| WHAT THE EXERCISE ASKS |
Below are the records. Retype exactly the lines between the lines holding "POOL_GROUP_WIDTH = POOL_WIDTH" and "PLE_DIM, D_MODEL), PLE_DIM", inclusive.

Stored items from a collection

▬▬▬▬▬▬

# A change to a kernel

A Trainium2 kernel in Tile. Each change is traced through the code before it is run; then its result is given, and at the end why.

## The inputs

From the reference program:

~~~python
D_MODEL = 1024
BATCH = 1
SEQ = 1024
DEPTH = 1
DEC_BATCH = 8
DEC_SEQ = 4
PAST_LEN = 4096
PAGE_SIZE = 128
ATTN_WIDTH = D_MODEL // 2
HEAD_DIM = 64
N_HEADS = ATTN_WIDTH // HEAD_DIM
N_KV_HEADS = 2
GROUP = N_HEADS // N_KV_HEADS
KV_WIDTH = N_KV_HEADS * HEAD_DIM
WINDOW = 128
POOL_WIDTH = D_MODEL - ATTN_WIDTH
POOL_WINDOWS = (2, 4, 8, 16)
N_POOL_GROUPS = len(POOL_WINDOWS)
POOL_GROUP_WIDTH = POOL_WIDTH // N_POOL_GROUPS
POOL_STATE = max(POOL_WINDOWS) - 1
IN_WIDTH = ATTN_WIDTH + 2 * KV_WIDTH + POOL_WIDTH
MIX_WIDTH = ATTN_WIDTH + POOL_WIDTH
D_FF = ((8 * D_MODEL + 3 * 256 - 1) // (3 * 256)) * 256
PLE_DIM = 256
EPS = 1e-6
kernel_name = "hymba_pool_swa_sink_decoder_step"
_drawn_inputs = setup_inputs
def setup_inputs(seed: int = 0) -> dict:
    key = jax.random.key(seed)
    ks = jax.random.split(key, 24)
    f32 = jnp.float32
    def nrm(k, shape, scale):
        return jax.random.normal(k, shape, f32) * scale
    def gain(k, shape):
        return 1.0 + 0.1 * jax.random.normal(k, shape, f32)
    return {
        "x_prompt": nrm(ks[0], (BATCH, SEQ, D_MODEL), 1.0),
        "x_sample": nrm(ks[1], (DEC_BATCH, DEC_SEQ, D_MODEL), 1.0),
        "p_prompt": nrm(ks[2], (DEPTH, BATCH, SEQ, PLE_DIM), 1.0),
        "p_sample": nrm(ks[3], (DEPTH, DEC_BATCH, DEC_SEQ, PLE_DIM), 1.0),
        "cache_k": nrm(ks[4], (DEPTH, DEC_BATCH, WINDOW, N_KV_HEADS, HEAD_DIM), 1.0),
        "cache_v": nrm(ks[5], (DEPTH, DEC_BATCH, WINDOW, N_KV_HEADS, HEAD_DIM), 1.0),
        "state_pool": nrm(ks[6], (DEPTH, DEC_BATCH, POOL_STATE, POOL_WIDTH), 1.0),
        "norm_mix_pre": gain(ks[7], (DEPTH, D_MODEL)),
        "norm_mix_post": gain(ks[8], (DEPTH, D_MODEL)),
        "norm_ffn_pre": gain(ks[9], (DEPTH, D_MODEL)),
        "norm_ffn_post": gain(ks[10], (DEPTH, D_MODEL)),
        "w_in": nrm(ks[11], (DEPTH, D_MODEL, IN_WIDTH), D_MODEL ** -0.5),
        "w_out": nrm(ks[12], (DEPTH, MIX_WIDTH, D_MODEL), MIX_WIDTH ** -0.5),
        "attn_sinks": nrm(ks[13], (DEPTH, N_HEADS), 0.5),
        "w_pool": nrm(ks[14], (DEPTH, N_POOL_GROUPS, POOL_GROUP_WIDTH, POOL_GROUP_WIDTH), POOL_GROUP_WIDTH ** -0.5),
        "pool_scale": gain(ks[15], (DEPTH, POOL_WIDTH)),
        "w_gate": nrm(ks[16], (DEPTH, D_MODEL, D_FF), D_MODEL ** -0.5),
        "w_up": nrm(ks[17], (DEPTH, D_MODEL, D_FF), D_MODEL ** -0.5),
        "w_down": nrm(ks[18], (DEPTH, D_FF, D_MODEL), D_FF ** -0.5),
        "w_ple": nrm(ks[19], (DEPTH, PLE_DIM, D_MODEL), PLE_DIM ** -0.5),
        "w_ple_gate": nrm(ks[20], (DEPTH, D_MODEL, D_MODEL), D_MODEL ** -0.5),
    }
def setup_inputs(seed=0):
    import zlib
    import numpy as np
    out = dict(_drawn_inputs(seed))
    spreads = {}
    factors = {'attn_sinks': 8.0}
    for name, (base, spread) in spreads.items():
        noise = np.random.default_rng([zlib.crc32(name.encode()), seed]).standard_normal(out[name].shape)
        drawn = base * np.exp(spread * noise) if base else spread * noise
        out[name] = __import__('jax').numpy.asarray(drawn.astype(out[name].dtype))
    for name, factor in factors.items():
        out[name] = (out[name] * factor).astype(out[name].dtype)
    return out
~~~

▬▬▬▬▬▬

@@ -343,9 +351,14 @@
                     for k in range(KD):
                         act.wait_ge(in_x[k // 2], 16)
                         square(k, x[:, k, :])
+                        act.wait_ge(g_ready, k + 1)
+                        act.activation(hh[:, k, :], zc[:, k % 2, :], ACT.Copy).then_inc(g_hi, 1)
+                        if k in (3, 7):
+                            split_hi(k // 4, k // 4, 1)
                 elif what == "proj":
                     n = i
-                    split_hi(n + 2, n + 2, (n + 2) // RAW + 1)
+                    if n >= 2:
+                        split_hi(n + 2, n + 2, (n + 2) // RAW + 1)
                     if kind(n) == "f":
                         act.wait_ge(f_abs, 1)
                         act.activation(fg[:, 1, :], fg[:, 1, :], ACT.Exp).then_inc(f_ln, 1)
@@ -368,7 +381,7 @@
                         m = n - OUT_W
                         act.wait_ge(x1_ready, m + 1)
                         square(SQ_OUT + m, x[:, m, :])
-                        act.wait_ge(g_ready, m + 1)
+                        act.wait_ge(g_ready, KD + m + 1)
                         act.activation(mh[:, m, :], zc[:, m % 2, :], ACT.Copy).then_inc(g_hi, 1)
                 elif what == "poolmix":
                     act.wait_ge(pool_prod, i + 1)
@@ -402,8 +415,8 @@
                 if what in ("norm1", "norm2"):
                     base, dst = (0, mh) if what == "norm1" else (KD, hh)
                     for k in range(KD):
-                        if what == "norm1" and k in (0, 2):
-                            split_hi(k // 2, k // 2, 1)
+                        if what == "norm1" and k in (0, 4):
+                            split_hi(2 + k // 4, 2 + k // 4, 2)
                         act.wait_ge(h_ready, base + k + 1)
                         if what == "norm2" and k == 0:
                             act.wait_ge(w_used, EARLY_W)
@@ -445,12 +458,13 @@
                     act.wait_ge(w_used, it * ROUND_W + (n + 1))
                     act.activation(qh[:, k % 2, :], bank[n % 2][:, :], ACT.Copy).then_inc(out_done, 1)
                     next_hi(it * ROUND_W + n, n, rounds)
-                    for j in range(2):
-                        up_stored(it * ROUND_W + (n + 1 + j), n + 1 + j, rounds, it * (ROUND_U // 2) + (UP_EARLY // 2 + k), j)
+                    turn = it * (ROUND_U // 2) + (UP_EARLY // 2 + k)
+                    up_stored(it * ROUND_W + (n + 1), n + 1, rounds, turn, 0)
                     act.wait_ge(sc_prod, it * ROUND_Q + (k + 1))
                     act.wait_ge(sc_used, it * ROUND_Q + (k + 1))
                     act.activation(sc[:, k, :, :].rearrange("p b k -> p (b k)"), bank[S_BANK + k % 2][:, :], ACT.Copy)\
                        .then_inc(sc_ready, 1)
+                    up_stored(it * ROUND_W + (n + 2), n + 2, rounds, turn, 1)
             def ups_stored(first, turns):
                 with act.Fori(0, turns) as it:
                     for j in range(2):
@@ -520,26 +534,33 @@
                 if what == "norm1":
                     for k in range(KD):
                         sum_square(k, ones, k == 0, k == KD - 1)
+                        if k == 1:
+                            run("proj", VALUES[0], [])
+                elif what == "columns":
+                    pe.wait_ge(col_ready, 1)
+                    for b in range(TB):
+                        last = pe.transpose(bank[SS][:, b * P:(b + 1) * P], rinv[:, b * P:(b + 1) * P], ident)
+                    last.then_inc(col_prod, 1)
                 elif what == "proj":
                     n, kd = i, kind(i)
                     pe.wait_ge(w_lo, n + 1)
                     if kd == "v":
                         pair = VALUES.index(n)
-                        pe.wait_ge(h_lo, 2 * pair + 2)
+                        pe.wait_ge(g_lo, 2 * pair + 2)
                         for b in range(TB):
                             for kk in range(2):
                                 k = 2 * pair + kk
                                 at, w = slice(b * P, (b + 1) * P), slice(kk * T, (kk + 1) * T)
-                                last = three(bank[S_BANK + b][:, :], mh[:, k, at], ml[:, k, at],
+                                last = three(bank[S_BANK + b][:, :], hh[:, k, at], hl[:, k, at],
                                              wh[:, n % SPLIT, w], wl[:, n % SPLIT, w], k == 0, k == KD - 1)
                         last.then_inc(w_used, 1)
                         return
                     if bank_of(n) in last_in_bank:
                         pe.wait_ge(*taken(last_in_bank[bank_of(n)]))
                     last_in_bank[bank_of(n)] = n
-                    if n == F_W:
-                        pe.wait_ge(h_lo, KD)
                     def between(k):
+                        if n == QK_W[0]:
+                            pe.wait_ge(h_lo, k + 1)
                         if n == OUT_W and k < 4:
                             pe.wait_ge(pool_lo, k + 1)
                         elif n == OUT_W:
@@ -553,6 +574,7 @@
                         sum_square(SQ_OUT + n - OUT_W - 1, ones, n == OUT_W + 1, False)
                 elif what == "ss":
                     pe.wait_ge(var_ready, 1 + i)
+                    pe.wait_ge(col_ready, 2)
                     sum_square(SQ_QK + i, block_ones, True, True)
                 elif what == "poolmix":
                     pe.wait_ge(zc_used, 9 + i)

▬▬▬▬▬▬

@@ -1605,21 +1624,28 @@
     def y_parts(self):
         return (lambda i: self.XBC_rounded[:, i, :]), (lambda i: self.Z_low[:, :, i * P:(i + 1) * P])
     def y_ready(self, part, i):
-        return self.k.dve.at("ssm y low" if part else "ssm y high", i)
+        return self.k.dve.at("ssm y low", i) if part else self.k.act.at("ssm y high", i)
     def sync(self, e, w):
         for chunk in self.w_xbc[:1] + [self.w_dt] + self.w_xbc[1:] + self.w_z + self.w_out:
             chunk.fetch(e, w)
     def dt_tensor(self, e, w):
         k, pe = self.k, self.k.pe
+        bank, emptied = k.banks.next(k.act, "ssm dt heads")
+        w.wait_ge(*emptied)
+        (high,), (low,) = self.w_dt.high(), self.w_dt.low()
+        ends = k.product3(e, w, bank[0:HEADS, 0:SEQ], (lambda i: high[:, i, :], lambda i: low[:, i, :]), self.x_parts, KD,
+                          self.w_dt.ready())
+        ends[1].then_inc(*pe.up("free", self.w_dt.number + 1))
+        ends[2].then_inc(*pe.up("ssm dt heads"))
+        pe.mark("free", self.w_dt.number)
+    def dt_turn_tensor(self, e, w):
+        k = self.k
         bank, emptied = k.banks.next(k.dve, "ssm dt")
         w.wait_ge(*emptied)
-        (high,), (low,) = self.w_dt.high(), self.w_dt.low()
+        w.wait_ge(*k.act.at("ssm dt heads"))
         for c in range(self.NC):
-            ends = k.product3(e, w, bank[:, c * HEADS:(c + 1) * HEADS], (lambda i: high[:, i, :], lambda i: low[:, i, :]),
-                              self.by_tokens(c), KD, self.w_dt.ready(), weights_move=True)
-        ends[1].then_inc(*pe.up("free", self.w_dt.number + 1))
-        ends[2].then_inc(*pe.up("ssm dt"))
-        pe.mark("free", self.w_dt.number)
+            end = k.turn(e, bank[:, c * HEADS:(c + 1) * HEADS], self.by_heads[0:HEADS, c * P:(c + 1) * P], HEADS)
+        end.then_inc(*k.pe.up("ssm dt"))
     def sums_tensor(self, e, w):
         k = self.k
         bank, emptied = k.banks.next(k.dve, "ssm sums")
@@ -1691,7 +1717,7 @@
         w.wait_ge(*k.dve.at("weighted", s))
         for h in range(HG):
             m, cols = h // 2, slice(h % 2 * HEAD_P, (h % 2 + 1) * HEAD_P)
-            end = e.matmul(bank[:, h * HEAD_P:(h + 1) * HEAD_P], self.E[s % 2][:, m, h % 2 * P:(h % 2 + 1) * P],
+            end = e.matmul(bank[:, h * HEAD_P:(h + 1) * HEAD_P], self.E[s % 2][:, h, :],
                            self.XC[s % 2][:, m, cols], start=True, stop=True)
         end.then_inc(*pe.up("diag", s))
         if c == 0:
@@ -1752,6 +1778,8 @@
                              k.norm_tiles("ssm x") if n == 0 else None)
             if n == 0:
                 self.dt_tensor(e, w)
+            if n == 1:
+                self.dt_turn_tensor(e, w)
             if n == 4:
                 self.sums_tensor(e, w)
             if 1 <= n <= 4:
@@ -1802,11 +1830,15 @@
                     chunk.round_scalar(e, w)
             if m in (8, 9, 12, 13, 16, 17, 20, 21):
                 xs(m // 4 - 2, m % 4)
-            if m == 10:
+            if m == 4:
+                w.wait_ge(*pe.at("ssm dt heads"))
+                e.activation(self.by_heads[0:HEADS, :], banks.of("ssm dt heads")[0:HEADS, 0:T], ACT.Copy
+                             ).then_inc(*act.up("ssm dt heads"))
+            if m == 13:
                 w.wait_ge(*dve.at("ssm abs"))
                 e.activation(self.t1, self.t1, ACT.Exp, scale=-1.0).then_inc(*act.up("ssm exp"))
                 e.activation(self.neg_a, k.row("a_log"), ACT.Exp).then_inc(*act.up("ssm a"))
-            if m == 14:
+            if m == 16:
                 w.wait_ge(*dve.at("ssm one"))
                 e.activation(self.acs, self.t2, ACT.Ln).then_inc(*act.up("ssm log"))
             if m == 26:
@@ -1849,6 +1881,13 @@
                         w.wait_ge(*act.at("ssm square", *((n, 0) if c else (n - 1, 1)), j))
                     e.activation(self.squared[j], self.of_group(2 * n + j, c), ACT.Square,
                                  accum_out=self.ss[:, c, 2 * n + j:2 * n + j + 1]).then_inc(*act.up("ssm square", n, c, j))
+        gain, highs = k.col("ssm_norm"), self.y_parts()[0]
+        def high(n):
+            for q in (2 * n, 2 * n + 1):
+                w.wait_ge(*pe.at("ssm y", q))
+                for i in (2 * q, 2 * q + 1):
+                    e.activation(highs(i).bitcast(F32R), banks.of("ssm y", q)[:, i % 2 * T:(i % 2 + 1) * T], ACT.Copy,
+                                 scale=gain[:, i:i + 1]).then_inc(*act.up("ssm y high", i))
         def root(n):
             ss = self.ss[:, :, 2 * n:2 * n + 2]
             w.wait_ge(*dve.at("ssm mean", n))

▬▬▬▬▬▬

| ANSWER TO THIS EXERCISE |
POOL_GROUP_WIDTH = POOL_WIDTH // N_POOL_GROUPS
POOL_STATE = max(POOL_WINDOWS) - 1
IN_WIDTH = ATTN_WIDTH + 2 * KV_WIDTH + POOL_WIDTH
MIX_WIDTH = ATTN_WIDTH + POOL_WIDTH
D_FF = ((8 * D_MODEL + 3 * 256 - 1) // (3 * 256)) * 256
PLE_DIM = 256
EPS = 1e-6
kernel_name = "hymba_pool_swa_sink_decoder_step"
_drawn_inputs = setup_inputs
def setup_inputs(seed: int = 0) -> dict:
    key = jax.random.key(seed)
    ks = jax.random.split(key, 24)
    f32 = jnp.float32
    def nrm(k, shape, scale):
        return jax.random.normal(k, shape, f32) * scale
    def gain(k, shape):
        return 1.0 + 0.1 * jax.random.normal(k, shape, f32)
    return {
        "x_prompt": nrm(ks[0], (BATCH, SEQ, D_MODEL), 1.0),
        "x_sample": nrm(ks[1], (DEC_BATCH, DEC_SEQ, D_MODEL), 1.0),
        "p_prompt": nrm(ks[2], (DEPTH, BATCH, SEQ, PLE_DIM), 1.0),
        "p_sample": nrm(ks[3], (DEPTH, DEC_BATCH, DEC_SEQ, PLE_DIM), 1.0),
        "cache_k": nrm(ks[4], (DEPTH, DEC_BATCH, WINDOW, N_KV_HEADS, HEAD_DIM), 1.0),
        "cache_v": nrm(ks[5], (DEPTH, DEC_BATCH, WINDOW, N_KV_HEADS, HEAD_DIM), 1.0),
        "state_pool": nrm(ks[6], (DEPTH, DEC_BATCH, POOL_STATE, POOL_WIDTH), 1.0),
        "norm_mix_pre": gain(ks[7], (DEPTH, D_MODEL)),
        "norm_mix_post": gain(ks[8], (DEPTH, D_MODEL)),
        "norm_ffn_pre": gain(ks[9], (DEPTH, D_MODEL)),
        "norm_ffn_post": gain(ks[10], (DEPTH, D_MODEL)),
        "w_in": nrm(ks[11], (DEPTH, D_MODEL, IN_WIDTH), D_MODEL ** -0.5),
        "w_out": nrm(ks[12], (DEPTH, MIX_WIDTH, D_MODEL), MIX_WIDTH ** -0.5),
        "attn_sinks": nrm(ks[13], (DEPTH, N_HEADS), 0.5),
        "w_pool": nrm(ks[14], (DEPTH, N_POOL_GROUPS, POOL_GROUP_WIDTH, POOL_GROUP_WIDTH), POOL_GROUP_WIDTH ** -0.5),
        "pool_scale": gain(ks[15], (DEPTH, POOL_WIDTH)),
        "w_gate": nrm(ks[16], (DEPTH, D_MODEL, D_FF), D_MODEL ** -0.5),
        "w_up": nrm(ks[17], (DEPTH, D_MODEL, D_FF), D_MODEL ** -0.5),
        "w_down": nrm(ks[18], (DEPTH, D_FF, D_MODEL), D_FF ** -0.5),
        "w_ple": nrm(ks[19], (DEPTH, PLE_DIM, D_MODEL), PLE_DIM ** -0.5),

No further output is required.